*The task*
Every line of the material that mentions the word "removed" should be copied out.

*Recorded data*
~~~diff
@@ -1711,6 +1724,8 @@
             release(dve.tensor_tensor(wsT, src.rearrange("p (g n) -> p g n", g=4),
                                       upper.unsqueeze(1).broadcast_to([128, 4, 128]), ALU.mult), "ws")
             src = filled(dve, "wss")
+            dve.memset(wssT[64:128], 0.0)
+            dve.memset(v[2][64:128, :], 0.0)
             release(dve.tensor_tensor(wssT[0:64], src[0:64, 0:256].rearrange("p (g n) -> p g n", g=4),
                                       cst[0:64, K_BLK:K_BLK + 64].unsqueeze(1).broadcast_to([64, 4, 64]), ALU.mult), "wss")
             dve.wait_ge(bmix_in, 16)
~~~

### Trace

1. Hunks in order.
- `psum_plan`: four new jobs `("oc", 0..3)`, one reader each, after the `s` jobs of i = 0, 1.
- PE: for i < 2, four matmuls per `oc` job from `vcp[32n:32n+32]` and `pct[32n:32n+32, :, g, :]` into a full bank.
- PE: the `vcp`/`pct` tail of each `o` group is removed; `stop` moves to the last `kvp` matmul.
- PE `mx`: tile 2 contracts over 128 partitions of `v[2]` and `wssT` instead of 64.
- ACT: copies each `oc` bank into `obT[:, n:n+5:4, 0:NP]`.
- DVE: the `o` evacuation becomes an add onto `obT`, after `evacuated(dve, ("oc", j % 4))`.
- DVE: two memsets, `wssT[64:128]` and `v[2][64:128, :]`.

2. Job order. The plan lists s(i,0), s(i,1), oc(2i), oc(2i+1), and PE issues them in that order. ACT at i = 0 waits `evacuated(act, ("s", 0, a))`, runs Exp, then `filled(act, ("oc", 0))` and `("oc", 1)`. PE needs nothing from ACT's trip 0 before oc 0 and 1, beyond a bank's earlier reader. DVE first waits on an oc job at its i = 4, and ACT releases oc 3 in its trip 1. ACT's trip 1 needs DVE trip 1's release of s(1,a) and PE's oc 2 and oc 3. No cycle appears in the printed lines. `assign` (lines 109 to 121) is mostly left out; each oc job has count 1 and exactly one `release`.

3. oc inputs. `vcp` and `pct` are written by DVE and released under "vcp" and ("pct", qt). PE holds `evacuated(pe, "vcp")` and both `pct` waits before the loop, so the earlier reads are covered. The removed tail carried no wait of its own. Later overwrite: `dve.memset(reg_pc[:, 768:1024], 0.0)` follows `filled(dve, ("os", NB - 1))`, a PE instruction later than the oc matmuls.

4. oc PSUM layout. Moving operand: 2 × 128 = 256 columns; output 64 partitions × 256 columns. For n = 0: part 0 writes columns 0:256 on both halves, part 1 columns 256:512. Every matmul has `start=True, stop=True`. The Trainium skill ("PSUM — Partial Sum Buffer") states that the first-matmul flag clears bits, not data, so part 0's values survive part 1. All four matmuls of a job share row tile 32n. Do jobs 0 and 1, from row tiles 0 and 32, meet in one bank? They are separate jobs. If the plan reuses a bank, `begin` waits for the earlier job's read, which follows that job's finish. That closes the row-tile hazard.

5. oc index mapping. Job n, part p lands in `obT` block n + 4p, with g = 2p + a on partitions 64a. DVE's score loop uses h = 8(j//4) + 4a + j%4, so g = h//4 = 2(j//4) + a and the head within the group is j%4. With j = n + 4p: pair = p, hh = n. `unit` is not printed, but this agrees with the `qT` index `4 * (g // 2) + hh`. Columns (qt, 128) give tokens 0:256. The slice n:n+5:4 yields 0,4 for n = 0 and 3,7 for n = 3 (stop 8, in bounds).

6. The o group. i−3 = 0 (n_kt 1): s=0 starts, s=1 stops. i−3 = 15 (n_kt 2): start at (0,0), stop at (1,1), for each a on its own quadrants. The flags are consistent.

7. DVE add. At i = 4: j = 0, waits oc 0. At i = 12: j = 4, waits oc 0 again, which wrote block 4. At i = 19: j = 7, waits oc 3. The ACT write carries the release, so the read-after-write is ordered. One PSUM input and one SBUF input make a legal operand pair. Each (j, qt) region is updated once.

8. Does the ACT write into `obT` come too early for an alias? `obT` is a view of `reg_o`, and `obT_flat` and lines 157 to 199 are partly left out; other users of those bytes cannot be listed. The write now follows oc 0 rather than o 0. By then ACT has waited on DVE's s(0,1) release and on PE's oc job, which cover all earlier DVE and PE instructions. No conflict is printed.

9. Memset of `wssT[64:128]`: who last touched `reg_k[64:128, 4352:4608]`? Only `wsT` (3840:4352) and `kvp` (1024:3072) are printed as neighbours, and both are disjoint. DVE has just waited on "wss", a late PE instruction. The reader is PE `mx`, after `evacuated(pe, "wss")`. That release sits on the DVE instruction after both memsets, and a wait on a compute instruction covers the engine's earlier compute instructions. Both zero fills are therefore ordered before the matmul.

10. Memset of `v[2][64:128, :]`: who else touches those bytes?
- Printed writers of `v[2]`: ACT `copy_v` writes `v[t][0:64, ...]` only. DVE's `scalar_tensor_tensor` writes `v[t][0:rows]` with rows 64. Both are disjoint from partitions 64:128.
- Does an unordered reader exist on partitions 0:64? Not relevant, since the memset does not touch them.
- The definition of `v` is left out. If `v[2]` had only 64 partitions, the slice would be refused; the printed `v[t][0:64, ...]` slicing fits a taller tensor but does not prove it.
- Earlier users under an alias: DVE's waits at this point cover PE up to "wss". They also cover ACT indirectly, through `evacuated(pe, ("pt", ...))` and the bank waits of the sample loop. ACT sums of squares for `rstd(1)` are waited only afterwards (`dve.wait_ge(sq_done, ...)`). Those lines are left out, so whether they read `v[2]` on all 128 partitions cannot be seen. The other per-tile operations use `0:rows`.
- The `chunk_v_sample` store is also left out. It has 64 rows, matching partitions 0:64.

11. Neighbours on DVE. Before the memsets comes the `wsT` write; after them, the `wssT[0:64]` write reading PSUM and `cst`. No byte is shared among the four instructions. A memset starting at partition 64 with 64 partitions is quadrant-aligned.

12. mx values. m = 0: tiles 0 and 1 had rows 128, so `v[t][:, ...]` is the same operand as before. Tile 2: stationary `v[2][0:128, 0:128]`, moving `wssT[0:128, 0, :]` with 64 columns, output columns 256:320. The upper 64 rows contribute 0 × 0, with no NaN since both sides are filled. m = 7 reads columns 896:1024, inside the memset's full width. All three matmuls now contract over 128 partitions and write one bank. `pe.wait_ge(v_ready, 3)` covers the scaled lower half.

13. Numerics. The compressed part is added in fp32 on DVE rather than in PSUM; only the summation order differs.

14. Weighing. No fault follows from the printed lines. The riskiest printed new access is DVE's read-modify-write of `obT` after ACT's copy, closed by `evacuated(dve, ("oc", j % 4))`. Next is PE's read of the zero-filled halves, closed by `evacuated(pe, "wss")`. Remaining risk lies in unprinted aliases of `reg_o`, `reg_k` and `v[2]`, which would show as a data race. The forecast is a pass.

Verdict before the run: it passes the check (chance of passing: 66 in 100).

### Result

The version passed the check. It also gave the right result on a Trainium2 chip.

*Output of the exercise*
- PE: the `vcp`/`pct` tail of each `o` group is removed; `stop` moves to the last `kvp` matmul.
3. oc inputs. `vcp` and `pct` are written by DVE and released under "vcp" and ("pct", qt). PE holds `evacuated(pe, "vcp")` and both `pct` waits before the loop, so the earlier reads are covered. The removed tail carried no wait of its own. Later overwrite: `dve.memset(reg_pc[:, 768:1024], 0.0)` follows `filled(dve, ("os", NB - 1))`, a PE instruction later than the oc matmuls.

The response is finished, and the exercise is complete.